Recorded data:
+ + +

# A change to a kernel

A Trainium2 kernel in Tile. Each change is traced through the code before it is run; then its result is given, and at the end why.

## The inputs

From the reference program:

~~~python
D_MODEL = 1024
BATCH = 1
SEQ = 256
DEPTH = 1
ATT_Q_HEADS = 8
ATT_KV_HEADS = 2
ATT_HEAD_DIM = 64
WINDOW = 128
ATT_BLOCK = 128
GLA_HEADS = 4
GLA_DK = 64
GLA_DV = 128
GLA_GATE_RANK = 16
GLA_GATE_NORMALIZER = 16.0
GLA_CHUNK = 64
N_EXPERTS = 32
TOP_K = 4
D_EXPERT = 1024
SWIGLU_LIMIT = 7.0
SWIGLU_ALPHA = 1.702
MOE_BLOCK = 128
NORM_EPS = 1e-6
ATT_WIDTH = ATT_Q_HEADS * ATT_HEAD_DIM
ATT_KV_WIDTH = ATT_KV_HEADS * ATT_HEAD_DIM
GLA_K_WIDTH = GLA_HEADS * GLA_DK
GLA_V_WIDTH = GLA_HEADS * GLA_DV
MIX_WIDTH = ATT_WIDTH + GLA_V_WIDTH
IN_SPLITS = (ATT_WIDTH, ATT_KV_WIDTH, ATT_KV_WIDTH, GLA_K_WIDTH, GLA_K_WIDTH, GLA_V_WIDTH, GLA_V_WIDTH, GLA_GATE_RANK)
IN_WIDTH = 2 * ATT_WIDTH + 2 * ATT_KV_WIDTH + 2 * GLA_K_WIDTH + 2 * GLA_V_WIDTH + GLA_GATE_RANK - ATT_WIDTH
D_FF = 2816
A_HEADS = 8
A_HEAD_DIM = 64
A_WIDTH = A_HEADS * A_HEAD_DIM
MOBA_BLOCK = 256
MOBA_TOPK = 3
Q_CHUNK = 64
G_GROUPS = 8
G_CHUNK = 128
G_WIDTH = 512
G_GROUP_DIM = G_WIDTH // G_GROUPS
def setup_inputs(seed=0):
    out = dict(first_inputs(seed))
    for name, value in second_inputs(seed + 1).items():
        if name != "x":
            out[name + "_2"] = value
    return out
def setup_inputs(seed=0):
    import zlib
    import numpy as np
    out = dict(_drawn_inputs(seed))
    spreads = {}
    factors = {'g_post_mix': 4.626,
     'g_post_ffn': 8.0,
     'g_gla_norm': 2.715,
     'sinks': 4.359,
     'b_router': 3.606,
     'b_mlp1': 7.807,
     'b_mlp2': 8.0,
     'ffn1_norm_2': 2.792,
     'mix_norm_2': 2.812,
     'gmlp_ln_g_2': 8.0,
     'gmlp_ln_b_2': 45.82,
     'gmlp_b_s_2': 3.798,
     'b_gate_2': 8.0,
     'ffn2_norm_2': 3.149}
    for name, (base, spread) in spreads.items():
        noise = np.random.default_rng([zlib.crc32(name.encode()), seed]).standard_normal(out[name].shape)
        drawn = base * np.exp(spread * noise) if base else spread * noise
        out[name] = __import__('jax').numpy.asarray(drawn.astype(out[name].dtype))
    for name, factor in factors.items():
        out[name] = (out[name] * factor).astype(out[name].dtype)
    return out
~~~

+ + +

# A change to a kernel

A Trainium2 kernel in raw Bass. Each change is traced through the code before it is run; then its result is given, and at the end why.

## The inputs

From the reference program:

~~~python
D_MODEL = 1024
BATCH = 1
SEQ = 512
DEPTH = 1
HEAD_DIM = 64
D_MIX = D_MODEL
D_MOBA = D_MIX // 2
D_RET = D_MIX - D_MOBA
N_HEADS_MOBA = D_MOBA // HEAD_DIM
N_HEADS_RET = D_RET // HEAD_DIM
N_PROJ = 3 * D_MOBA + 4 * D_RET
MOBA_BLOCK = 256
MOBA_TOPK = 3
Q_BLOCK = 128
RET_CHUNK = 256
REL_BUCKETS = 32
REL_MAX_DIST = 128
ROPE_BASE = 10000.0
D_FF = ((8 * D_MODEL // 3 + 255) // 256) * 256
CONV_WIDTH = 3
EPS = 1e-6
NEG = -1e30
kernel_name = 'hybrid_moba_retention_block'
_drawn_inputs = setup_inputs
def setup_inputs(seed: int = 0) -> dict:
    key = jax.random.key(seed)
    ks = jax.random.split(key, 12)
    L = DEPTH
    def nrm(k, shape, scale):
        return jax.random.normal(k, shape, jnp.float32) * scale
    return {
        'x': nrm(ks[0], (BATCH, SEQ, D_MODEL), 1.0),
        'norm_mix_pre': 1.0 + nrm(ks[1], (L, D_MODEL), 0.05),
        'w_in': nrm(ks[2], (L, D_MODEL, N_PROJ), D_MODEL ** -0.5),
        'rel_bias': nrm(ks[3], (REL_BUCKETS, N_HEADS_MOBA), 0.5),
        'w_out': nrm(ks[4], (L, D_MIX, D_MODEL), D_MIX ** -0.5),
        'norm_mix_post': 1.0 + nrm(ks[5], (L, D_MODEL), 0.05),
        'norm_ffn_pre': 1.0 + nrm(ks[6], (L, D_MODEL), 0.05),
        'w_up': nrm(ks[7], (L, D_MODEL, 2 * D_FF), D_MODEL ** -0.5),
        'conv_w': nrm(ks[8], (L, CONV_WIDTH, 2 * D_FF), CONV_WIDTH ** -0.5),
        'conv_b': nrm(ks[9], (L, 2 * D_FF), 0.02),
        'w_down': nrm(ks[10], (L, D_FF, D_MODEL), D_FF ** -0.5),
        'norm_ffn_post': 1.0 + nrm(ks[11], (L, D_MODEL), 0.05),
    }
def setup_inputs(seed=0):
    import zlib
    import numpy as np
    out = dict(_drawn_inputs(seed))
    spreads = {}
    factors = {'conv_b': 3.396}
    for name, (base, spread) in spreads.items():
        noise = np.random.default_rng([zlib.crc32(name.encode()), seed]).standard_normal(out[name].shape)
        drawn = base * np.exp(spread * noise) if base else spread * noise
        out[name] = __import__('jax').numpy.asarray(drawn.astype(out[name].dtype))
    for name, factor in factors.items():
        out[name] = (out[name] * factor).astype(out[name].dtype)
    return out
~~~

+ + +

• [TASK STATEMENT]: Your reply is to repeat, unchanged, the lines above running from the one with "MIX_WIDTH = ATT_WIDTH + GLA_V_WIDTH" up to and including the one with "A_HEADS = 8".

• [ANSWER]:
MIX_WIDTH = ATT_WIDTH + GLA_V_WIDTH
IN_SPLITS = (ATT_WIDTH, ATT_KV_WIDTH, ATT_KV_WIDTH, GLA_K_WIDTH, GLA_K_WIDTH, GLA_V_WIDTH, GLA_V_WIDTH, GLA_GATE_RANK)
IN_WIDTH = 2 * ATT_WIDTH + 2 * ATT_KV_WIDTH + 2 * GLA_K_WIDTH + 2 * GLA_V_WIDTH + GLA_GATE_RANK - ATT_WIDTH
D_FF = 2816
A_HEADS = 8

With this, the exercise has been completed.